__YOUR ASSIGNMENT__. Each entry below is to be copied verbatim.

++++++++

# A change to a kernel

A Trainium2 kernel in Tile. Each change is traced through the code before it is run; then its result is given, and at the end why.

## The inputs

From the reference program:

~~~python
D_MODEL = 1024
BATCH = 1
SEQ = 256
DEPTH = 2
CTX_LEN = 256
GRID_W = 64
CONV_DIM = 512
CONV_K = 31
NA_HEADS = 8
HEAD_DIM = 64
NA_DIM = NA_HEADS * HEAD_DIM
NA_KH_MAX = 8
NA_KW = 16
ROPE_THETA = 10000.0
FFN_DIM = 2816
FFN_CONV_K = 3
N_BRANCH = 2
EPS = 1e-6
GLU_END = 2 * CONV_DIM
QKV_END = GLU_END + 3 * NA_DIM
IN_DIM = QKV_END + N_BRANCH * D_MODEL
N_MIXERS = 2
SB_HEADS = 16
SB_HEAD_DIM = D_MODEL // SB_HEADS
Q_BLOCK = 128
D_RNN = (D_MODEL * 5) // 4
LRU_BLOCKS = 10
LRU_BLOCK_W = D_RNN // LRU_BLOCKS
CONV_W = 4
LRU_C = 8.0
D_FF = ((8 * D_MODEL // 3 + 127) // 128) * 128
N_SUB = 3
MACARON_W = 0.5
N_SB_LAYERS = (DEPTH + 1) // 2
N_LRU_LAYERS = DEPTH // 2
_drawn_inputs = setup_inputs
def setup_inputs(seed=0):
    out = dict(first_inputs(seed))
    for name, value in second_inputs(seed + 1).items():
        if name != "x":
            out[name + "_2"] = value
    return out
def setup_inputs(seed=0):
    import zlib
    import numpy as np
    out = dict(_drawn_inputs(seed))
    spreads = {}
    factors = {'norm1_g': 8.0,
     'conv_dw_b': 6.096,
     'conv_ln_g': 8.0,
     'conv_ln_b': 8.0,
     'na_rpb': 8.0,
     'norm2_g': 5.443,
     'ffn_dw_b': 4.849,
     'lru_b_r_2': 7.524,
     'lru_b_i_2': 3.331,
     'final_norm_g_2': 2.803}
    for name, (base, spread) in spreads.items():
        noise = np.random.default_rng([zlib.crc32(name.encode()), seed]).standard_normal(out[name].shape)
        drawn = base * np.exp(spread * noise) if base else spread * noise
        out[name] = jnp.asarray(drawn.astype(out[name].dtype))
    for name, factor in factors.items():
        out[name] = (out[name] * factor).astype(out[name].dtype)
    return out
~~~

++++++++

__SOLVED PROBLEM__.
# A change to a kernel

A Trainium2 kernel in Tile. Each change is traced through the code before it is run; then its result is given, and at the end why.

## The inputs

From the reference program:

~~~python
D_MODEL = 1024
BATCH = 1
SEQ = 256
DEPTH = 2
CTX_LEN = 256
GRID_W = 64
CONV_DIM = 512
CONV_K = 31
NA_HEADS = 8
HEAD_DIM = 64
NA_DIM = NA_HEADS * HEAD_DIM
NA_KH_MAX = 8
NA_KW = 16
ROPE_THETA = 10000.0
FFN_DIM = 2816
FFN_CONV_K = 3
N_BRANCH = 2
EPS = 1e-6
GLU_END = 2 * CONV_DIM
QKV_END = GLU_END + 3 * NA_DIM
IN_DIM = QKV_END + N_BRANCH * D_MODEL
N_MIXERS = 2
SB_HEADS = 16
SB_HEAD_DIM = D_MODEL // SB_HEADS
Q_BLOCK = 128
D_RNN = (D_MODEL * 5) // 4
LRU_BLOCKS = 10
LRU_BLOCK_W = D_RNN // LRU_BLOCKS
CONV_W = 4
LRU_C = 8.0
D_FF = ((8 * D_MODEL // 3 + 127) // 128) * 128
N_SUB = 3
MACARON_W = 0.5
N_SB_LAYERS = (DEPTH + 1) // 2
N_LRU_LAYERS = DEPTH // 2
_drawn_inputs = setup_inputs
def setup_inputs(seed=0):
    out = dict(first_inputs(seed))
    for name, value in second_inputs(seed + 1).items():
        if name != "x":
            out[name + "_2"] = value
    return out
def setup_inputs(seed=0):
    import zlib
    import numpy as np
    out = dict(_drawn_inputs(seed))
    spreads = {}
    factors = {'norm1_g': 8.0,
     'conv_dw_b': 6.096,
     'conv_ln_g': 8.0,
     'conv_ln_b': 8.0,
     'na_rpb': 8.0,
     'norm2_g': 5.443,
     'ffn_dw_b': 4.849,
     'lru_b_r_2': 7.524,
     'lru_b_i_2': 3.331,
     'final_norm_g_2': 2.803}
    for name, (base, spread) in spreads.items():
        noise = np.random.default_rng([zlib.crc32(name.encode()), seed]).standard_normal(out[name].shape)
        drawn = base * np.exp(spread * noise) if base else spread * noise
        out[name] = jnp.asarray(drawn.astype(out[name].dtype))
    for name, factor in factors.items():
        out[name] = (out[name] * factor).astype(out[name].dtype)
    return out
~~~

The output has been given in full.